Records from a data collection
▼▼▼

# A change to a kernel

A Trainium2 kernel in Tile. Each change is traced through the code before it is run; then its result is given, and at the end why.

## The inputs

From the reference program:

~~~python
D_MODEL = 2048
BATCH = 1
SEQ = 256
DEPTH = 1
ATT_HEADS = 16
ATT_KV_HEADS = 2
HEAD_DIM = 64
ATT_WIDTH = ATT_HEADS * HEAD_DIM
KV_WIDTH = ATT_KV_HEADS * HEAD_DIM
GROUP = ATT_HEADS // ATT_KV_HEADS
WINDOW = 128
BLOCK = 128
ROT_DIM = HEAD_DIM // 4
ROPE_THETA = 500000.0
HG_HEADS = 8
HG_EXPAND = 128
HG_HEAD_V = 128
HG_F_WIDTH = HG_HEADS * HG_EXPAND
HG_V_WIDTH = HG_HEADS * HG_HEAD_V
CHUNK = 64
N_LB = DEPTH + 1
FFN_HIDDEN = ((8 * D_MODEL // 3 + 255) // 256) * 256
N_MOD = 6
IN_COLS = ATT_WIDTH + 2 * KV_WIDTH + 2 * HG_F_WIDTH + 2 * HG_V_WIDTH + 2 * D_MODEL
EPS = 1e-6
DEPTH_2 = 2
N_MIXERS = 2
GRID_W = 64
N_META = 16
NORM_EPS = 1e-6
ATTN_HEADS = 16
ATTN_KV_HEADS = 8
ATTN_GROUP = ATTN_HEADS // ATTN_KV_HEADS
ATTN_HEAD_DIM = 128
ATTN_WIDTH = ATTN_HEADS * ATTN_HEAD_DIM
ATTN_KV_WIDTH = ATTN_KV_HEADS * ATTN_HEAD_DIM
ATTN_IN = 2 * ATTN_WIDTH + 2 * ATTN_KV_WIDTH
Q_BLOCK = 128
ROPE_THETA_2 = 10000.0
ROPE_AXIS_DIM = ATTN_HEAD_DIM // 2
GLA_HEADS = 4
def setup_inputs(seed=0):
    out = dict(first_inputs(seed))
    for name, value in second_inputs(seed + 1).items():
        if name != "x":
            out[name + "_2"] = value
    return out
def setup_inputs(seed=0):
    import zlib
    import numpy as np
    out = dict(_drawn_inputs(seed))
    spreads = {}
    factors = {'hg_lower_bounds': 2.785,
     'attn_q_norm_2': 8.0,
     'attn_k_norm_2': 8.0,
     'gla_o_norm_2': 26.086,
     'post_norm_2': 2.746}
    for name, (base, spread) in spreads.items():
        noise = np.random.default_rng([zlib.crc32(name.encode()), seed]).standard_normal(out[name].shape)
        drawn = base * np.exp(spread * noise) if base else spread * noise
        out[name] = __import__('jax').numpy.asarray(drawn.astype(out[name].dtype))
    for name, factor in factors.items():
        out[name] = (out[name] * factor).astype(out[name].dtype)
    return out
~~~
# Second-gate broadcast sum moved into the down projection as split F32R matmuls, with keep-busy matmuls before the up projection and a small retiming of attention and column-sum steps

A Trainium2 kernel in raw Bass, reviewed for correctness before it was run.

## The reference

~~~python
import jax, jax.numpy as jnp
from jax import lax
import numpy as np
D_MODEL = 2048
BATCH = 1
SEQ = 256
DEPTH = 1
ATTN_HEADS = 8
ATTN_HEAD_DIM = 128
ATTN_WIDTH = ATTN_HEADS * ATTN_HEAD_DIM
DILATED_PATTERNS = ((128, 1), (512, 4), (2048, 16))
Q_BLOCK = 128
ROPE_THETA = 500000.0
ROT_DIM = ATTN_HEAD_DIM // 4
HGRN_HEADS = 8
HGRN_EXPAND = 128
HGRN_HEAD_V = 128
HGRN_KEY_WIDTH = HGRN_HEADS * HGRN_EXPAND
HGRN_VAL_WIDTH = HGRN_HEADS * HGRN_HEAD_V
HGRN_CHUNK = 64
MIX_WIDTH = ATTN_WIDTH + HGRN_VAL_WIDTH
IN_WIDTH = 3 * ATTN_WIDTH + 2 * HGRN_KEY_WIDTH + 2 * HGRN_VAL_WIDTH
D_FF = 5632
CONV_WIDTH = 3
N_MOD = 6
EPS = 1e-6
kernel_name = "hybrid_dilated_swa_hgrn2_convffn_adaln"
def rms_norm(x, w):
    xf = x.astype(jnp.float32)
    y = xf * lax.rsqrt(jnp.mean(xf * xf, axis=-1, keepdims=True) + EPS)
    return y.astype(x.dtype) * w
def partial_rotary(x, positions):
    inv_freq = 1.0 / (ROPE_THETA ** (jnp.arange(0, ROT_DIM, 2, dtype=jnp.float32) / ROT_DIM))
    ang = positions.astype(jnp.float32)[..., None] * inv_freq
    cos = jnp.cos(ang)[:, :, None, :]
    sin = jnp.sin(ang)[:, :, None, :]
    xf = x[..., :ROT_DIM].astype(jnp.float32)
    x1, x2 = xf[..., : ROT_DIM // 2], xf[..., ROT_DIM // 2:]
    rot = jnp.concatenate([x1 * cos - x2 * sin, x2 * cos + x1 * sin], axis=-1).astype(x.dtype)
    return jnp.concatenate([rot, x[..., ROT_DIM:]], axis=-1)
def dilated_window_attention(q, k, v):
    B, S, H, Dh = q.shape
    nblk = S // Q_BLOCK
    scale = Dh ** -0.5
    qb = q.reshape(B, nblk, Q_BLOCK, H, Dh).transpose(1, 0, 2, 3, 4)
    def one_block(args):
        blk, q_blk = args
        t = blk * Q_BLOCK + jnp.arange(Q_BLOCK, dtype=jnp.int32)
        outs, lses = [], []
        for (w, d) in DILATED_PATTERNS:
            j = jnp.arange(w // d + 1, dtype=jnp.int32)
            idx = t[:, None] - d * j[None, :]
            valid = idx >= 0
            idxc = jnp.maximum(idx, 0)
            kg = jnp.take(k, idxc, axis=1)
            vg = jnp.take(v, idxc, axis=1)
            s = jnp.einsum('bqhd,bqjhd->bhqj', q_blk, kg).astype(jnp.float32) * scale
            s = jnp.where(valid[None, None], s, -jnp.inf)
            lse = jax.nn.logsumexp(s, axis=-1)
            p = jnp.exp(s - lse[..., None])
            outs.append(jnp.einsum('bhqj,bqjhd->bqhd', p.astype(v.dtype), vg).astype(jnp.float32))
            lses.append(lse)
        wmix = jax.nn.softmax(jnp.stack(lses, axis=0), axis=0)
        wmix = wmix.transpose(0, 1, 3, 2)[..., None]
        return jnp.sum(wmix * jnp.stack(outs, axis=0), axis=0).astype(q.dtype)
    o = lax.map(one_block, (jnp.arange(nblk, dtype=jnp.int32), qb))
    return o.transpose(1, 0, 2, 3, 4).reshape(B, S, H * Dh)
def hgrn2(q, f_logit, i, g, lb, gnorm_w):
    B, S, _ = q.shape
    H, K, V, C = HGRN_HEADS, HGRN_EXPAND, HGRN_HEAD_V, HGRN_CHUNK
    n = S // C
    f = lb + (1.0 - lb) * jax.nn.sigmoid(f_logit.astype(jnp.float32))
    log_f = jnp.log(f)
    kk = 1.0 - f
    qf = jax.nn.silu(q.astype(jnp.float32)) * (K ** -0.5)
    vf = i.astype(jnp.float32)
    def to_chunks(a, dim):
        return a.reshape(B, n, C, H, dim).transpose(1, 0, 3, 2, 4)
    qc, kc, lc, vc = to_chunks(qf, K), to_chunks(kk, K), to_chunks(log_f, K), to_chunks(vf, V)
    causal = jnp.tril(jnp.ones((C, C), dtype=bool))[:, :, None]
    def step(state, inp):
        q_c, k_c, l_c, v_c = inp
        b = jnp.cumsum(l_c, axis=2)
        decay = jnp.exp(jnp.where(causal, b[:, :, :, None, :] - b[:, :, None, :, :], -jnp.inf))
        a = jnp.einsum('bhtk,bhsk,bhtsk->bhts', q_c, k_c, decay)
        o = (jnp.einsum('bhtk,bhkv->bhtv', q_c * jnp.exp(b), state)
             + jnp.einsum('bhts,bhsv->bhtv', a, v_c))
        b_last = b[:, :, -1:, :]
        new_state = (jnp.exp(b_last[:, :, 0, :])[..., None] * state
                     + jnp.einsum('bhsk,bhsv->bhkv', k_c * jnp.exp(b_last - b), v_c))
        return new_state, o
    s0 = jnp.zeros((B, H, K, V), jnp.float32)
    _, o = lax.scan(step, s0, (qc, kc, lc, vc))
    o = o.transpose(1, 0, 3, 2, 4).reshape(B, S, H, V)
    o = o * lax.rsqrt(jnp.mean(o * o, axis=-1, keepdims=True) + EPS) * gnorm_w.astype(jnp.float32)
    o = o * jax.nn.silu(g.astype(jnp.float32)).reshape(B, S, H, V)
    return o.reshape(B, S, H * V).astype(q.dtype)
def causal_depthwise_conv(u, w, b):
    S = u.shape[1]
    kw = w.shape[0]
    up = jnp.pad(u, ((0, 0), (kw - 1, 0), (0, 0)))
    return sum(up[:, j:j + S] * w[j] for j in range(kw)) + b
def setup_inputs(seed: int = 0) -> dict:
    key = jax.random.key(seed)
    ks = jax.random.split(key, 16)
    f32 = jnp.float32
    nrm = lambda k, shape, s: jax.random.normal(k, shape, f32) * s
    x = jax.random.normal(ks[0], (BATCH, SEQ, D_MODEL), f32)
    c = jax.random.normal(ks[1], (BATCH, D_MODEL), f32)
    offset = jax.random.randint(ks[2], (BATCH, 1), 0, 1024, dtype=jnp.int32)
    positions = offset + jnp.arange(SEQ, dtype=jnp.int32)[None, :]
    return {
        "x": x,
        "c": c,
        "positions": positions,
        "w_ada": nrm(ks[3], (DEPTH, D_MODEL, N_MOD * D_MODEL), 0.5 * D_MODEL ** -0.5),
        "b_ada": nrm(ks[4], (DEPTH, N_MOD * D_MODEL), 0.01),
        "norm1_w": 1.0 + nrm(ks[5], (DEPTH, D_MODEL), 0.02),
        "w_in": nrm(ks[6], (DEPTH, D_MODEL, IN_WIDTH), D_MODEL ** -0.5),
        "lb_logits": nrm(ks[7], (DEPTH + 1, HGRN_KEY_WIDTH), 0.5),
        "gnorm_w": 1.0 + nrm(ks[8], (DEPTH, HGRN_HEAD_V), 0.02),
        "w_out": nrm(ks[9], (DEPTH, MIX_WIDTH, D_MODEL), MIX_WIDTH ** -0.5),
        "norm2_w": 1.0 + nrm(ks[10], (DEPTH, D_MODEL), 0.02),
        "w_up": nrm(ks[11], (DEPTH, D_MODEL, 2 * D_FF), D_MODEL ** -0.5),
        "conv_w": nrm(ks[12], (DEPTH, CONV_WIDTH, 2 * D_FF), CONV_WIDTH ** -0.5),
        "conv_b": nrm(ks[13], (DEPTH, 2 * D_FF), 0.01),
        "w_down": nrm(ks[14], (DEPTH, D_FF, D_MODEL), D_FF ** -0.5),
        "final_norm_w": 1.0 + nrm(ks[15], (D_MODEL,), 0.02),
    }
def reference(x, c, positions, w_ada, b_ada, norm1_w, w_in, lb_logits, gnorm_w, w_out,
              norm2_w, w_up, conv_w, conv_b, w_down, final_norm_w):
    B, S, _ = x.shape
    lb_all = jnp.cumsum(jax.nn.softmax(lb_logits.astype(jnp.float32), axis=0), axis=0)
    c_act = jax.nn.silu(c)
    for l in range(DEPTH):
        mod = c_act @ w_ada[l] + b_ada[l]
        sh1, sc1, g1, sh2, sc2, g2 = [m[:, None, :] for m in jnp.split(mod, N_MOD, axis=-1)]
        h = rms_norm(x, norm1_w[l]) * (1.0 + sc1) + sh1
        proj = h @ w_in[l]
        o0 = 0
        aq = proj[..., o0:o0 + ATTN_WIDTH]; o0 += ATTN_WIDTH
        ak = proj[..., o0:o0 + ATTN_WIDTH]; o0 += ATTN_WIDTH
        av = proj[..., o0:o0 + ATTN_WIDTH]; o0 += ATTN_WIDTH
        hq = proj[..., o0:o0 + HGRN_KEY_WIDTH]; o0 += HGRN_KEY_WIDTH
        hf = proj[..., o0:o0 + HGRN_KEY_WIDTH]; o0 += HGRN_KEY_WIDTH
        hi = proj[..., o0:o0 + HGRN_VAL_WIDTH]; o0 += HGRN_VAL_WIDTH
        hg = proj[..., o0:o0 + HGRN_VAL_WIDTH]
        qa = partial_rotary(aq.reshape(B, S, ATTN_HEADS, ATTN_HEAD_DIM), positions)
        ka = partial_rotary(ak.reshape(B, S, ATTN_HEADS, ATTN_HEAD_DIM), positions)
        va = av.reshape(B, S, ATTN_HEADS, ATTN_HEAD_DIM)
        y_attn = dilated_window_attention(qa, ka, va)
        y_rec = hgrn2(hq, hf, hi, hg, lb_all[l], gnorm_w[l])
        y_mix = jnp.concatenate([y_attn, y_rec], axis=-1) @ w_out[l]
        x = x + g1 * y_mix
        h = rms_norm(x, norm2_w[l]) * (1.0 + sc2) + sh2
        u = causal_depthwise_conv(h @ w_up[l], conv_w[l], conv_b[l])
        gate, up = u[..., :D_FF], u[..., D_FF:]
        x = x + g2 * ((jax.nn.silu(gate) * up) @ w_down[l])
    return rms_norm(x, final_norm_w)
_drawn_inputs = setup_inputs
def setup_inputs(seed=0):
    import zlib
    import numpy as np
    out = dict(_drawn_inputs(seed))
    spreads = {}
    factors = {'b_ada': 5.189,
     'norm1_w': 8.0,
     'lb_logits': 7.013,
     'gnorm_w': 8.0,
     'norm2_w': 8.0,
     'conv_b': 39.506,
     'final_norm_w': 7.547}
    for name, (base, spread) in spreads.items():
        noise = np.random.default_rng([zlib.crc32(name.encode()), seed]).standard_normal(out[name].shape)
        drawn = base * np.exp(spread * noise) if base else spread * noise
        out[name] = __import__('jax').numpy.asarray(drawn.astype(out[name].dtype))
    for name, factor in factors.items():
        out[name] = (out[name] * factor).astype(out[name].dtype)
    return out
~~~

▲▲▲

Taking the entries above, write out exactly the lines starting with the line containing "nblk = S // Q_BLOCK" and going on through the line containing "wmix = wmix.transpose(0, 1, 3, 2)[..., None]", both included, and nothing else.

● FINISHED EXERCISE
    nblk = S // Q_BLOCK
    scale = Dh ** -0.5
    qb = q.reshape(B, nblk, Q_BLOCK, H, Dh).transpose(1, 0, 2, 3, 4)
    def one_block(args):
        blk, q_blk = args
        t = blk * Q_BLOCK + jnp.arange(Q_BLOCK, dtype=jnp.int32)
        outs, lses = [], []
        for (w, d) in DILATED_PATTERNS:
            j = jnp.arange(w // d + 1, dtype=jnp.int32)
            idx = t[:, None] - d * j[None, :]
            valid = idx >= 0
            idxc = jnp.maximum(idx, 0)
            kg = jnp.take(k, idxc, axis=1)
            vg = jnp.take(v, idxc, axis=1)
            s = jnp.einsum('bqhd,bqjhd->bhqj', q_blk, kg).astype(jnp.float32) * scale
            s = jnp.where(valid[None, None], s, -jnp.inf)
            lse = jax.nn.logsumexp(s, axis=-1)
            p = jnp.exp(s - lse[..., None])
            outs.append(jnp.einsum('bhqj,bqjhd->bqhd', p.astype(v.dtype), vg).astype(jnp.float32))
            lses.append(lse)
        wmix = jax.nn.softmax(jnp.stack(lses, axis=0), axis=0)
        wmix = wmix.transpose(0, 1, 3, 2)[..., None]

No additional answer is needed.